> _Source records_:
****************

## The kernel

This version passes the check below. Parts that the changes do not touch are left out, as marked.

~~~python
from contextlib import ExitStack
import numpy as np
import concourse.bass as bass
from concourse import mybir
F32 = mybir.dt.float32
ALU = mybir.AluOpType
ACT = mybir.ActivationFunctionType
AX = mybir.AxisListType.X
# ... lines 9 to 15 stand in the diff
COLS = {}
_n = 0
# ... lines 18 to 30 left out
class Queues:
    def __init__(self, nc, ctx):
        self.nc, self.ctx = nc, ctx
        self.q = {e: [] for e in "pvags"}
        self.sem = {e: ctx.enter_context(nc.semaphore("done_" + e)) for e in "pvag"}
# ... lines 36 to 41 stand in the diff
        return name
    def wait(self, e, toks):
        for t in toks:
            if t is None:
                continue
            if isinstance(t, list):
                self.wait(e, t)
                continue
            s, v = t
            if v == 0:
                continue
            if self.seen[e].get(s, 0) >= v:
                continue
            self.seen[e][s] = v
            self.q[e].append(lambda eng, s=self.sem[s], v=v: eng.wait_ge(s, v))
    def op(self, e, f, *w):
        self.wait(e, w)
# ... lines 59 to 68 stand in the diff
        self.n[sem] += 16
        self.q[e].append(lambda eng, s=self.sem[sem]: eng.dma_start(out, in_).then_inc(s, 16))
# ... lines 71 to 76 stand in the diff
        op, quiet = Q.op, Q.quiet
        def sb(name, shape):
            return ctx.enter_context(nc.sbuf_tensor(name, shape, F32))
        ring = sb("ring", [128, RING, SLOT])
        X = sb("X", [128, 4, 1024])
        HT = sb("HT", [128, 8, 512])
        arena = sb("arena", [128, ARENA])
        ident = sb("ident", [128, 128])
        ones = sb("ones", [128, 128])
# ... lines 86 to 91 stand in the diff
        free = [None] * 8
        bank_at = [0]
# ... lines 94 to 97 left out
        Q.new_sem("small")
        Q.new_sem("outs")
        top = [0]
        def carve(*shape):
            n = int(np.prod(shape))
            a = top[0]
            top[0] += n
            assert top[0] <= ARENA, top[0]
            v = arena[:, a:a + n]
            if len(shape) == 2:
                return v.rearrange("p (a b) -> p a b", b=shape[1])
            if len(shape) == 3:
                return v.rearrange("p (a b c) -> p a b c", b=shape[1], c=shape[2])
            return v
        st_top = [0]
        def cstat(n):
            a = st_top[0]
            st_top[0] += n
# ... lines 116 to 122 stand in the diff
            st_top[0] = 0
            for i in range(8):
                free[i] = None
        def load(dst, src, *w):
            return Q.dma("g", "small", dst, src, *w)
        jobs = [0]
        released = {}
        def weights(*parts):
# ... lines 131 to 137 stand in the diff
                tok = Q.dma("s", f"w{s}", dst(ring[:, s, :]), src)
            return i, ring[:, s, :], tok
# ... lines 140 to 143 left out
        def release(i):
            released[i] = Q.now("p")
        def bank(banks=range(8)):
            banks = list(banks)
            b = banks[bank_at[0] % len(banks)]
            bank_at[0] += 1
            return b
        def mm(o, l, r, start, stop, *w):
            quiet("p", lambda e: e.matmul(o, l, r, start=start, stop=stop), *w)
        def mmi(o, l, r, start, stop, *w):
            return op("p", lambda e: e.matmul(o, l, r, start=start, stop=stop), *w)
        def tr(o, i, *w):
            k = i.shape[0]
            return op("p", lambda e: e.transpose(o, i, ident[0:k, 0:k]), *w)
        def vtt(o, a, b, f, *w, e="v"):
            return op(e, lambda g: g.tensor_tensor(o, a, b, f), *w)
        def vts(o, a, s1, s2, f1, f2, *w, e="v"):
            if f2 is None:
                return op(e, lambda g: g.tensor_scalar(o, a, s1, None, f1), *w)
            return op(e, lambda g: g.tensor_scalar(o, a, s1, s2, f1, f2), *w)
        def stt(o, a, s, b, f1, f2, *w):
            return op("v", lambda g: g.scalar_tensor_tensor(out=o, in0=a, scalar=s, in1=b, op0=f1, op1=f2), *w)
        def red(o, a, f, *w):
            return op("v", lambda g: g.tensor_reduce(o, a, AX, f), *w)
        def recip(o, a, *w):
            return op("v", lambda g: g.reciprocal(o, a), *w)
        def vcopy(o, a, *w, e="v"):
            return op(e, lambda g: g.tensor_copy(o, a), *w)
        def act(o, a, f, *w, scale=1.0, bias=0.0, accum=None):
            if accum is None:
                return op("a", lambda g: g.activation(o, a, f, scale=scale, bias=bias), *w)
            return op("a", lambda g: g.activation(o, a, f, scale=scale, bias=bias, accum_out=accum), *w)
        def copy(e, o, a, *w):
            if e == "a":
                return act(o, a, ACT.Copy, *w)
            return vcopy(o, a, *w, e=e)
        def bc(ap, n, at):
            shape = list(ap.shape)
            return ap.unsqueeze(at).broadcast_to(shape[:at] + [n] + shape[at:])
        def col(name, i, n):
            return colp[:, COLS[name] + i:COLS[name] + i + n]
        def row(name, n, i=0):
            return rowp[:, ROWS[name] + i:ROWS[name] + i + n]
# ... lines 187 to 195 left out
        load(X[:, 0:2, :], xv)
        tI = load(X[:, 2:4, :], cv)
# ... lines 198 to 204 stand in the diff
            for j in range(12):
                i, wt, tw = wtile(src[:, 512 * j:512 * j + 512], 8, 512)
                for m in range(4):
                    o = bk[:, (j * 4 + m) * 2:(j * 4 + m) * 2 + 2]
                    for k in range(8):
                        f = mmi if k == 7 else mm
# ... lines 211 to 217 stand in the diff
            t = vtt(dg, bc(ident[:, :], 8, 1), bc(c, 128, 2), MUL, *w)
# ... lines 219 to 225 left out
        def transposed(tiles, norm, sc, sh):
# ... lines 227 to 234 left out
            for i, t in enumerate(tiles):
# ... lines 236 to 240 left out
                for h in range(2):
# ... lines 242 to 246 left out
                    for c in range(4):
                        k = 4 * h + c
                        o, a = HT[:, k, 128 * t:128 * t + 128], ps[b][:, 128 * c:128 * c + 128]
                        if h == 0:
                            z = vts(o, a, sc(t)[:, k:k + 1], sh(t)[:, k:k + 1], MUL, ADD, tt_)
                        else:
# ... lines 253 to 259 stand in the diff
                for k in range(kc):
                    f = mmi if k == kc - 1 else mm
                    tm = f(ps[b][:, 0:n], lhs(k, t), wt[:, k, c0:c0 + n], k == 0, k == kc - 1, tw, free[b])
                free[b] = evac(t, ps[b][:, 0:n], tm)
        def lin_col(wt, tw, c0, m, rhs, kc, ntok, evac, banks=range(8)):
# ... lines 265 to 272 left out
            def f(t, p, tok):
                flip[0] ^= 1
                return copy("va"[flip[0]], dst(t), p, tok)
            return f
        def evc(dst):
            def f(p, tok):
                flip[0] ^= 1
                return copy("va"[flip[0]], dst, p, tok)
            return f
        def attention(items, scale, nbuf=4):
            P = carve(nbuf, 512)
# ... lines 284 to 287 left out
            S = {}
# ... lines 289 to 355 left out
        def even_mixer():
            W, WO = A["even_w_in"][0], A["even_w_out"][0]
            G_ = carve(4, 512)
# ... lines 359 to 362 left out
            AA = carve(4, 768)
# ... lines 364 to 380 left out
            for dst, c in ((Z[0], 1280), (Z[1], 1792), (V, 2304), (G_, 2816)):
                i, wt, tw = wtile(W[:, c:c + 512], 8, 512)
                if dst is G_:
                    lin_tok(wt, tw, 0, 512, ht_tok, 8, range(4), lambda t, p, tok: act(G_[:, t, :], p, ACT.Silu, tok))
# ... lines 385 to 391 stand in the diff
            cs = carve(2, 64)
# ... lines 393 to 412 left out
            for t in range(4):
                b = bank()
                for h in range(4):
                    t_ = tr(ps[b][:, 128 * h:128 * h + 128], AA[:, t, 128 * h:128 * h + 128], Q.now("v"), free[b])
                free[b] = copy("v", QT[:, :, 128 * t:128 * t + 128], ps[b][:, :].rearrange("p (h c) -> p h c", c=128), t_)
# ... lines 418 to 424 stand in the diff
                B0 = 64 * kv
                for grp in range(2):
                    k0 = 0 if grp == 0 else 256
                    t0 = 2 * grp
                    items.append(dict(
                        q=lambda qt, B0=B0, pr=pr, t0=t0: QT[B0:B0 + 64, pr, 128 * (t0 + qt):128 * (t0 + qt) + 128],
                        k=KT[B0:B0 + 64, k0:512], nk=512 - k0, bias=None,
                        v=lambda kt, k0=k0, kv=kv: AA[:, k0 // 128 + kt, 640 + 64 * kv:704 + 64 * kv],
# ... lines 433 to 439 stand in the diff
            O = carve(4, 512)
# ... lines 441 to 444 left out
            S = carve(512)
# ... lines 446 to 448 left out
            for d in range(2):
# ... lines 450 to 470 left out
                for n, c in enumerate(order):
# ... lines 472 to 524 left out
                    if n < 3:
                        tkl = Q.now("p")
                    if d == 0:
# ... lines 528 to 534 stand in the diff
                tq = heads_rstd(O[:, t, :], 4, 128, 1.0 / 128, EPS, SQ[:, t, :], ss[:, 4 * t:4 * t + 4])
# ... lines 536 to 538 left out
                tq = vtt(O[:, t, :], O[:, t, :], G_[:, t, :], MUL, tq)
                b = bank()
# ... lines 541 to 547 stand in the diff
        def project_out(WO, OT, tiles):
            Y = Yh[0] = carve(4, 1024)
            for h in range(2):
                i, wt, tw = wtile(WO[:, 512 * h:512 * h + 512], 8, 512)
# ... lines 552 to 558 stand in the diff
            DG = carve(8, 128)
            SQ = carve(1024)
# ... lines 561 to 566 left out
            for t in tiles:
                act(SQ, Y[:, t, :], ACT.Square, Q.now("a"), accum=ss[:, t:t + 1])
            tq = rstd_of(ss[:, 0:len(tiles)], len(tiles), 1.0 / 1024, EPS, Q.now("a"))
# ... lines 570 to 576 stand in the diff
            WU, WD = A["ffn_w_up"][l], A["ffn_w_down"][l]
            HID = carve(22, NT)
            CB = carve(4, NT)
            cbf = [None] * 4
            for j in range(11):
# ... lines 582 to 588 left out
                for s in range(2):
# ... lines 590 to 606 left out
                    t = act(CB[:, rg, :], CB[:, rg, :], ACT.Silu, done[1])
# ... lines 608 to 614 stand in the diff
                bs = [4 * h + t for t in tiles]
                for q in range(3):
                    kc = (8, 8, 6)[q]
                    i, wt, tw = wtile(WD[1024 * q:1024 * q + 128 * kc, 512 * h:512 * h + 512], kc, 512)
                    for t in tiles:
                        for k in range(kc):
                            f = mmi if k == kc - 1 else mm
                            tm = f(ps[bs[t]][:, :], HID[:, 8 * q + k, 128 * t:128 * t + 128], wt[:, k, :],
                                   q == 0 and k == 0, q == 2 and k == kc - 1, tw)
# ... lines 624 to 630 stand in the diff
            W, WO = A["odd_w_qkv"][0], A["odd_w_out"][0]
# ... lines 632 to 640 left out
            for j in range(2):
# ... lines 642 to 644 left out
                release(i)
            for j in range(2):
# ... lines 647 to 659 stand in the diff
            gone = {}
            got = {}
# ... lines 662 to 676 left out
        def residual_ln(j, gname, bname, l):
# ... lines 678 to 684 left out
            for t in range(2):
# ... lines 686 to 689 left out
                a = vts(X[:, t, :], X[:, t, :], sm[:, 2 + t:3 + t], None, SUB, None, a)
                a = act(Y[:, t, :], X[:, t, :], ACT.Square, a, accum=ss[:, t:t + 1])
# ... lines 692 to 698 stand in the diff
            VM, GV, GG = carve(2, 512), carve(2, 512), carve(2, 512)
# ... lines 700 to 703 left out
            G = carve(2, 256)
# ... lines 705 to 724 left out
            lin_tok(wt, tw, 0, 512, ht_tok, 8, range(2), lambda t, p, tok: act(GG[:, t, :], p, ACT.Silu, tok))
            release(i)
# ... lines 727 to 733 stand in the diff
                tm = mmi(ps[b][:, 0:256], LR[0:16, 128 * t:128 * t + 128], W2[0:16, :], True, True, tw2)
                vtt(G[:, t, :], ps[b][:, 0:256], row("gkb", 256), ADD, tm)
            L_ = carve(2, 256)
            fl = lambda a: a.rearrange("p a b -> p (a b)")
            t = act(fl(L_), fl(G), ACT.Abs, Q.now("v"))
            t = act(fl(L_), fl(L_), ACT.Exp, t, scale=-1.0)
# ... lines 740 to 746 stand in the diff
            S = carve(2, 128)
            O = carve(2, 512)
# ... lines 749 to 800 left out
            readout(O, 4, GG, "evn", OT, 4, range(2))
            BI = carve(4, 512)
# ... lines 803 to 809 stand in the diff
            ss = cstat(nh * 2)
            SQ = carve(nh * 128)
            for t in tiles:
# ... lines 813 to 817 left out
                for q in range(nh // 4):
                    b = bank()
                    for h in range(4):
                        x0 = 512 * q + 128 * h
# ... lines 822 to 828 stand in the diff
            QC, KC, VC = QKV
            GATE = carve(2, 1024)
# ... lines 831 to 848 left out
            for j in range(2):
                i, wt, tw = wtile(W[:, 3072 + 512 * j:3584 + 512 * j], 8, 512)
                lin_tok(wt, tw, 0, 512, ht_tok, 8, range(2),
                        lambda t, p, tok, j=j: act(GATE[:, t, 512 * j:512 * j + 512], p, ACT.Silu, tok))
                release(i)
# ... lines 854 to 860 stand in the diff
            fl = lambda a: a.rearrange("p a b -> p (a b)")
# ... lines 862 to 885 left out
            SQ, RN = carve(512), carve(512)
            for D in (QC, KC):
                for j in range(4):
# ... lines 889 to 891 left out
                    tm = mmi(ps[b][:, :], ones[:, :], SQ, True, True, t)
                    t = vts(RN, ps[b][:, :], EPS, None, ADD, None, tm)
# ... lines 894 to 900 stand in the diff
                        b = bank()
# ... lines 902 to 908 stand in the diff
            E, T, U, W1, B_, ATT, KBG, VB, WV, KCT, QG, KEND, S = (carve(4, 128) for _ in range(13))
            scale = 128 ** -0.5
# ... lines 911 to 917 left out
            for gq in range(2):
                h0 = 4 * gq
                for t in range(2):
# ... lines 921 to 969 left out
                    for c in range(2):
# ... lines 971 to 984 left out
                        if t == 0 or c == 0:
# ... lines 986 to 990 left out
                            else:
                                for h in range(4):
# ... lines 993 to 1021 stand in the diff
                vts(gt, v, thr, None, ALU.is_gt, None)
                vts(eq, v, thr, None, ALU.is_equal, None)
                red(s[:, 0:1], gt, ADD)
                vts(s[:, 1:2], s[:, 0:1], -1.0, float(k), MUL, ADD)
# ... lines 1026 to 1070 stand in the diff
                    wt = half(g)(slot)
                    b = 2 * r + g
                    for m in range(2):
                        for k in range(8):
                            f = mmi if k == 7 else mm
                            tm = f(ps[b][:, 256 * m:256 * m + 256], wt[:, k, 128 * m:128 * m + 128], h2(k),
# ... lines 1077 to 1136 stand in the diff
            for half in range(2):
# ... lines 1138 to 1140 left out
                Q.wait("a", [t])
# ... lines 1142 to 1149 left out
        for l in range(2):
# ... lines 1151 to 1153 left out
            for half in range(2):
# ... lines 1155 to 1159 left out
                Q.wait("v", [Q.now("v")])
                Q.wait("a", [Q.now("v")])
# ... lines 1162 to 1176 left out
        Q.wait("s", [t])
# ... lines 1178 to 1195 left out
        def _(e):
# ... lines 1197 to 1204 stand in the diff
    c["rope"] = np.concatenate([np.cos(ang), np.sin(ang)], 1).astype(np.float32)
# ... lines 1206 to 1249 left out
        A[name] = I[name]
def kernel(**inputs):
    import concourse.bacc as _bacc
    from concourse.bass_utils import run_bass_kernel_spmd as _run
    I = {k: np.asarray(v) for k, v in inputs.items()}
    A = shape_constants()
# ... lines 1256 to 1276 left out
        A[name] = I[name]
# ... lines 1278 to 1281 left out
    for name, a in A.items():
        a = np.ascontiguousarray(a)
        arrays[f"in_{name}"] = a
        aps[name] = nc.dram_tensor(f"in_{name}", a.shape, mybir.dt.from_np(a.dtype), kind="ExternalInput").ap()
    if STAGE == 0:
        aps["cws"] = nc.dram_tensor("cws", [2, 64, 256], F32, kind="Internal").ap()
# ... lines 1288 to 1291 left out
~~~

****************

> _EXERCISE AIM_:
How many lines of these records include the word "small"? Only the number should be written.

> _RESULT OF THIS EXERCISE_:
2